What the task requires – Looking at the data, count the lines where the word "memset" occurs and answer with only the number.

++++ Exercise input

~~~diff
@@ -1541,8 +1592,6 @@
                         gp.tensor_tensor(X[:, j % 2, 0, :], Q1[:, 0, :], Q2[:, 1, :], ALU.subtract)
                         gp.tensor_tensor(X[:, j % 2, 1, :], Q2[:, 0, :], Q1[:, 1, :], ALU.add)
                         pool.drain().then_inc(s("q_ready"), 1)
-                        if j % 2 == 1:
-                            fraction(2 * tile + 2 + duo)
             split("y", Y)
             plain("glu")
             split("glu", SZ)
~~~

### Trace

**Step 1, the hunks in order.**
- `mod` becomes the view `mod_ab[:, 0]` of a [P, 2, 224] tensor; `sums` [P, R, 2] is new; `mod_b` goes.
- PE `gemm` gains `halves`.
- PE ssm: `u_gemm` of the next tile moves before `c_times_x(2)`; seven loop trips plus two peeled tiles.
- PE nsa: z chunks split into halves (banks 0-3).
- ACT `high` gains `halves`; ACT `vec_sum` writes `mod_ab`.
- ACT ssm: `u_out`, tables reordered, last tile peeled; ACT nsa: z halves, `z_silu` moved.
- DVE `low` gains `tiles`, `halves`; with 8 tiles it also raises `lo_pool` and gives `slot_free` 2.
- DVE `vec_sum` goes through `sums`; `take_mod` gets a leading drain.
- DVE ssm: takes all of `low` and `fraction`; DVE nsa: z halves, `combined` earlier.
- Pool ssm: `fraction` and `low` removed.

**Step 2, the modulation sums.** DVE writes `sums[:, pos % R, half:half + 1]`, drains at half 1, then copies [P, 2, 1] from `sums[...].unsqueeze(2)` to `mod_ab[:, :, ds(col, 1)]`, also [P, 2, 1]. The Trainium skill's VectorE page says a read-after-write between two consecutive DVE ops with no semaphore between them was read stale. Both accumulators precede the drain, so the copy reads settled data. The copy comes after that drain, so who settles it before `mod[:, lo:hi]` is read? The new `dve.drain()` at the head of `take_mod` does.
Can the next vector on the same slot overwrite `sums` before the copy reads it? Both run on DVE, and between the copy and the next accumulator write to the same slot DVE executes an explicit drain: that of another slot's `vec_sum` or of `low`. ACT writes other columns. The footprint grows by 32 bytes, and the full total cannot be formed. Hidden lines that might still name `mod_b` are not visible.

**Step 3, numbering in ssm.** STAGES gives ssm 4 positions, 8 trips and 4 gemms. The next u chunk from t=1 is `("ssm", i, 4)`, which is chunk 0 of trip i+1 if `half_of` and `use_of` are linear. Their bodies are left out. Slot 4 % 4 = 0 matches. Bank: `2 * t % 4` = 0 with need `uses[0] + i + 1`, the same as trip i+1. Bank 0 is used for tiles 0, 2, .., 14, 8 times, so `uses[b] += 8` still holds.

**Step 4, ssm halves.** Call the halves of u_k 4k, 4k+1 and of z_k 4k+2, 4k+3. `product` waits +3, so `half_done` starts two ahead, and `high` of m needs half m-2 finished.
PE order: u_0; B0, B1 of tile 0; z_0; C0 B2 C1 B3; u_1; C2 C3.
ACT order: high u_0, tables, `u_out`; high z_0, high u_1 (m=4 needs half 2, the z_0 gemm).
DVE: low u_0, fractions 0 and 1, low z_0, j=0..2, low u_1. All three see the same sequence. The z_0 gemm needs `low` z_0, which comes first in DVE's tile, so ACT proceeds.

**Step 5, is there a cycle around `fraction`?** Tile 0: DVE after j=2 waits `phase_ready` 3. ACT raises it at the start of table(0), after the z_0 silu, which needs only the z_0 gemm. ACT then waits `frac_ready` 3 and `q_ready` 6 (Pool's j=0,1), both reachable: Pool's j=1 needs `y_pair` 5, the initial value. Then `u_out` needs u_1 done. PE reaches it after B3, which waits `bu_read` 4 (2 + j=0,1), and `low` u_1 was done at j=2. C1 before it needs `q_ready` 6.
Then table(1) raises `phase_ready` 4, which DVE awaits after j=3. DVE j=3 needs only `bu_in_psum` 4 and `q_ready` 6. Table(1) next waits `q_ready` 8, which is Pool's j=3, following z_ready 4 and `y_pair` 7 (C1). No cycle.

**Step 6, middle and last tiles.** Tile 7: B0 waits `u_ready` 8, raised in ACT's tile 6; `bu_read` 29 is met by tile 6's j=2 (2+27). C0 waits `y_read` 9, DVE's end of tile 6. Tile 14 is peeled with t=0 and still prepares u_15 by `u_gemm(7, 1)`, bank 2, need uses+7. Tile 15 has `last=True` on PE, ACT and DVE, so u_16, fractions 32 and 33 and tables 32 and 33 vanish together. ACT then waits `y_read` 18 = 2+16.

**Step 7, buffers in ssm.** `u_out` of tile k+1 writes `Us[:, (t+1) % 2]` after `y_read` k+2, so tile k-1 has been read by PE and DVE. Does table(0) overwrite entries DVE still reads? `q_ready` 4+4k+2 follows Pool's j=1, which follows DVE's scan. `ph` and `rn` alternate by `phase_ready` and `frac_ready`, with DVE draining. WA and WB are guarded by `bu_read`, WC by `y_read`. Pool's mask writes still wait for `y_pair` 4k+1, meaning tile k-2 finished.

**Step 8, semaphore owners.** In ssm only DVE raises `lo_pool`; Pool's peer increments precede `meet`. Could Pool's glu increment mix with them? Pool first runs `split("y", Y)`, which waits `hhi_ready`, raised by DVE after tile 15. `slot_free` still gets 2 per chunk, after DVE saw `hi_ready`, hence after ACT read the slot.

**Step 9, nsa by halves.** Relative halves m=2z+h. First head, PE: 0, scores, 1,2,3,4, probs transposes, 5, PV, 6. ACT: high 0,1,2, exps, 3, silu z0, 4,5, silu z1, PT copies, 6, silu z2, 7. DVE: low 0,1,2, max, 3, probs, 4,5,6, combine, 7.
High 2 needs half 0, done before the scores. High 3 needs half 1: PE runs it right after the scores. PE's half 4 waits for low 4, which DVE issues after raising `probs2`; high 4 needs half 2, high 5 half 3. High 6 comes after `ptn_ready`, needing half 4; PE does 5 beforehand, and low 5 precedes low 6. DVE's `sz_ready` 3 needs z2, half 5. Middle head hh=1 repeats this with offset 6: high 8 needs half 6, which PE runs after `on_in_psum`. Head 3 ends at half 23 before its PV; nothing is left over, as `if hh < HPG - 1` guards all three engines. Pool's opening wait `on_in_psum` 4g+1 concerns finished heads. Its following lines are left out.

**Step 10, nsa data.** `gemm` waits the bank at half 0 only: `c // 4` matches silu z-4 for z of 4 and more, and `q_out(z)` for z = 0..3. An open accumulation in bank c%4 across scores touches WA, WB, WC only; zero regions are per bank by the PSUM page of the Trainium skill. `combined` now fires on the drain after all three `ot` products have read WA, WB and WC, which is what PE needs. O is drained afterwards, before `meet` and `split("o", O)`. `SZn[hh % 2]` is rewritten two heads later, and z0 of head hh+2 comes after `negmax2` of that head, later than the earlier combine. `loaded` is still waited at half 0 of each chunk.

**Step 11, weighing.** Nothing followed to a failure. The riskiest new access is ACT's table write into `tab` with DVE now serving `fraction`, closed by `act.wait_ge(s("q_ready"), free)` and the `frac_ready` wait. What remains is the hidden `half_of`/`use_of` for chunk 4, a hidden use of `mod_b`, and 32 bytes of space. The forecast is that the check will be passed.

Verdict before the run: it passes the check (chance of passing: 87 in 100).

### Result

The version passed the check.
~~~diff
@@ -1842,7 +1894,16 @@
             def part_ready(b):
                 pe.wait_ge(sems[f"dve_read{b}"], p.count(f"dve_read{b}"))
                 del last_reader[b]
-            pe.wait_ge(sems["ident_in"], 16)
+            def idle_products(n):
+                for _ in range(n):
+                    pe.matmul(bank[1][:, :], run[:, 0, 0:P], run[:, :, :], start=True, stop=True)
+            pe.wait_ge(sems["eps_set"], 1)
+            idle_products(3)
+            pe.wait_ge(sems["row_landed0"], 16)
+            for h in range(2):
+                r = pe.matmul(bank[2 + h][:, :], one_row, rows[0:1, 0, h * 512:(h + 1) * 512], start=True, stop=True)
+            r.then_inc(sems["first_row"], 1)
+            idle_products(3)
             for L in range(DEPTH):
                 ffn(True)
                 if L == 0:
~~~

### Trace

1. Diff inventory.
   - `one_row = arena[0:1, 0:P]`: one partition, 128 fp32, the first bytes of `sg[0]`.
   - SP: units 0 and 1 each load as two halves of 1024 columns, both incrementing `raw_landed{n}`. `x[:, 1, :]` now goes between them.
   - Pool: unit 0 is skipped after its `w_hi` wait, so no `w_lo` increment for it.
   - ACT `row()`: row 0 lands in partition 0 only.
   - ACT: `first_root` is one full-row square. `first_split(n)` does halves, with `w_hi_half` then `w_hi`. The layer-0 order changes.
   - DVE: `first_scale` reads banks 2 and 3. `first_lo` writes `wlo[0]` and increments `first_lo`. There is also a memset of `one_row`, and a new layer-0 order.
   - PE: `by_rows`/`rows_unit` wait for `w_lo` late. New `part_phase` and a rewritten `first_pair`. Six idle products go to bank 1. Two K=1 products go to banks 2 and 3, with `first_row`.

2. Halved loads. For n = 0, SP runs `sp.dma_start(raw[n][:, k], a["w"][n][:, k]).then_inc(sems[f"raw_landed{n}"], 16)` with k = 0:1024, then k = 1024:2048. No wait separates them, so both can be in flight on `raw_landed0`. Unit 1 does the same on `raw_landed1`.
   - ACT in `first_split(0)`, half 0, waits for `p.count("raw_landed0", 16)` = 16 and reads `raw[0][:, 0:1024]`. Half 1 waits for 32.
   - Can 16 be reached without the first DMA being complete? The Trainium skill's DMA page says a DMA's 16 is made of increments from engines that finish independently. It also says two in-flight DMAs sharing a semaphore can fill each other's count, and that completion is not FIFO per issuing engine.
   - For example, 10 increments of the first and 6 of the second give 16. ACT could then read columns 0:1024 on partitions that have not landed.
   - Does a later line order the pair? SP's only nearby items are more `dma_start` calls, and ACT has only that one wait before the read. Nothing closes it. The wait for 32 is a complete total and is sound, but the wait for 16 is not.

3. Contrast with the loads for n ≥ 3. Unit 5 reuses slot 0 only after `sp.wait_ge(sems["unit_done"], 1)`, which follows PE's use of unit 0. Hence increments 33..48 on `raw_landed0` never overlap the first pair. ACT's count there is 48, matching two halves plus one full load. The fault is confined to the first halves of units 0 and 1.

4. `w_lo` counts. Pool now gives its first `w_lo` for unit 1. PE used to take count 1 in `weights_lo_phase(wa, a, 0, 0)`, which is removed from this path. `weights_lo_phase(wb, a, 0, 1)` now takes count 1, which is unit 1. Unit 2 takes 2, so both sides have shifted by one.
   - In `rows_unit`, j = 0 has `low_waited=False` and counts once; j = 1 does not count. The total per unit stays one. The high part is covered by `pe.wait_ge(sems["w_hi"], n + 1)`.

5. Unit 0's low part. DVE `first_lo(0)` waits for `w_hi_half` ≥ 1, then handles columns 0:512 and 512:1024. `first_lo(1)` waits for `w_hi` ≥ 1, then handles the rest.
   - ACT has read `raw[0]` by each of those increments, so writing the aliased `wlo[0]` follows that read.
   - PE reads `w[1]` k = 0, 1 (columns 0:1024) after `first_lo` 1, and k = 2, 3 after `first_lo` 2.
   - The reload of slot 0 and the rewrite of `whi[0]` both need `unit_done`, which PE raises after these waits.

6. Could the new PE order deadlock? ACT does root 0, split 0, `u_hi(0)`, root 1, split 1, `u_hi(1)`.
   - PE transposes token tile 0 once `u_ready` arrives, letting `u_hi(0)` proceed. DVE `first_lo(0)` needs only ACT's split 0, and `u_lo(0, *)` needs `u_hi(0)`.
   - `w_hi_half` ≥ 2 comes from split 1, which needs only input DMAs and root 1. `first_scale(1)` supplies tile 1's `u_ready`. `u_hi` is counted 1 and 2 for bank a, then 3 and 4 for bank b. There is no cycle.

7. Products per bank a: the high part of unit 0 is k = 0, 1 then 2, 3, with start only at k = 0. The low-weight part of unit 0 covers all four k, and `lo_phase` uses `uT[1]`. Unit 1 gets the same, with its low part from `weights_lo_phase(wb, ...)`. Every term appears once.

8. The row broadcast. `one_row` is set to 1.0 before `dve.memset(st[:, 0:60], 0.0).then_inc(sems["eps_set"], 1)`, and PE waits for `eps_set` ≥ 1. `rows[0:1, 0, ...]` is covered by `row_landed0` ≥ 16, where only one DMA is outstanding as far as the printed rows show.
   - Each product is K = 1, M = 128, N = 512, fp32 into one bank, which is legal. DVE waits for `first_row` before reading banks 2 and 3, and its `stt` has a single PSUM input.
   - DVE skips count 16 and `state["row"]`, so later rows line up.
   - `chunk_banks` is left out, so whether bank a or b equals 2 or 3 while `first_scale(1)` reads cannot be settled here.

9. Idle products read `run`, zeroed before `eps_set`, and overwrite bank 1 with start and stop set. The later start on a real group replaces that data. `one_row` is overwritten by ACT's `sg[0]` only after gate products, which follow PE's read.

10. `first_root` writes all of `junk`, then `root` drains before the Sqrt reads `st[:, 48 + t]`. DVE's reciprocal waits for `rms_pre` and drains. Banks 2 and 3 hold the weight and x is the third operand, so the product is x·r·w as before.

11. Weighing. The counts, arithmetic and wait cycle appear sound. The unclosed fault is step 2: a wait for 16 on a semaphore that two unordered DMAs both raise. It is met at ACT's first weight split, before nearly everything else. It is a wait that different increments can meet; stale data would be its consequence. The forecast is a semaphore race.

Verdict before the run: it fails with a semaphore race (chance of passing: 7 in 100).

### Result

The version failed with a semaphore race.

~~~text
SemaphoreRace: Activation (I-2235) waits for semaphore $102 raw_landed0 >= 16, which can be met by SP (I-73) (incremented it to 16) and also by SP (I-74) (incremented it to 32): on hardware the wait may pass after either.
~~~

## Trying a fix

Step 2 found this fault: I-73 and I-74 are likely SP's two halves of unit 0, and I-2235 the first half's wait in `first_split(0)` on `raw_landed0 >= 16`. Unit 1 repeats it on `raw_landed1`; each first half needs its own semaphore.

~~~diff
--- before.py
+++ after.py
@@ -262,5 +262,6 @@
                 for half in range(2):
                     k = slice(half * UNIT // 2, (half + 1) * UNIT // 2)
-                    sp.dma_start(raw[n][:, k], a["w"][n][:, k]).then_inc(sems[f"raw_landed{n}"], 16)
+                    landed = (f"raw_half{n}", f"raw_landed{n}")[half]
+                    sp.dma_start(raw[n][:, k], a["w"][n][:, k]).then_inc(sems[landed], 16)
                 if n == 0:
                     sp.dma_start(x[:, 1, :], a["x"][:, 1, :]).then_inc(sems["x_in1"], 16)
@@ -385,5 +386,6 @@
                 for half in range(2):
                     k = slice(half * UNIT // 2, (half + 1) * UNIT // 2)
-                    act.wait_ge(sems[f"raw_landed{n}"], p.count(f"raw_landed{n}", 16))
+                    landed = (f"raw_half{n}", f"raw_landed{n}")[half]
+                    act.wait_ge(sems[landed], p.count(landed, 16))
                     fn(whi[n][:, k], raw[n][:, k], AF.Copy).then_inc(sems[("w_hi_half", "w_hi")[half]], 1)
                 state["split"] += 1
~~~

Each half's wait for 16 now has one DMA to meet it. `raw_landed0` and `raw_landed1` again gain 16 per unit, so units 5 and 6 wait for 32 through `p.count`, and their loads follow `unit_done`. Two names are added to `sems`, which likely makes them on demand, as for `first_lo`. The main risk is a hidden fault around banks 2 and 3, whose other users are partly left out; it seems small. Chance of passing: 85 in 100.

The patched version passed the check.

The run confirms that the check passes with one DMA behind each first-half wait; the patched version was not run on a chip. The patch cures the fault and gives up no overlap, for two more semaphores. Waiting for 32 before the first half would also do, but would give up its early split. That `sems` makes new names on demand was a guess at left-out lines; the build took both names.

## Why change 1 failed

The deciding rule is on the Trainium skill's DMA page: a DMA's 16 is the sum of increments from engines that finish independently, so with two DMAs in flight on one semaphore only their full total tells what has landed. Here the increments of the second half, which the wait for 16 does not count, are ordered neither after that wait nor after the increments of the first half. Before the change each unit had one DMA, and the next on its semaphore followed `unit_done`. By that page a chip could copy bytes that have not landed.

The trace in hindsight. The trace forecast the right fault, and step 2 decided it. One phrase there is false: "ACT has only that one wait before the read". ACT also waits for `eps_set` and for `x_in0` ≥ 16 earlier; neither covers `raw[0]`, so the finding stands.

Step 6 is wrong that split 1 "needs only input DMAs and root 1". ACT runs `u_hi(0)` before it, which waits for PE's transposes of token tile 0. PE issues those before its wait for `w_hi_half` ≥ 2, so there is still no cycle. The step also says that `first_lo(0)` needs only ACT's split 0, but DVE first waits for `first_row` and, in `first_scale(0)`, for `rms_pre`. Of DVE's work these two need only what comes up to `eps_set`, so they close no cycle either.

++++++++

Expected output – 2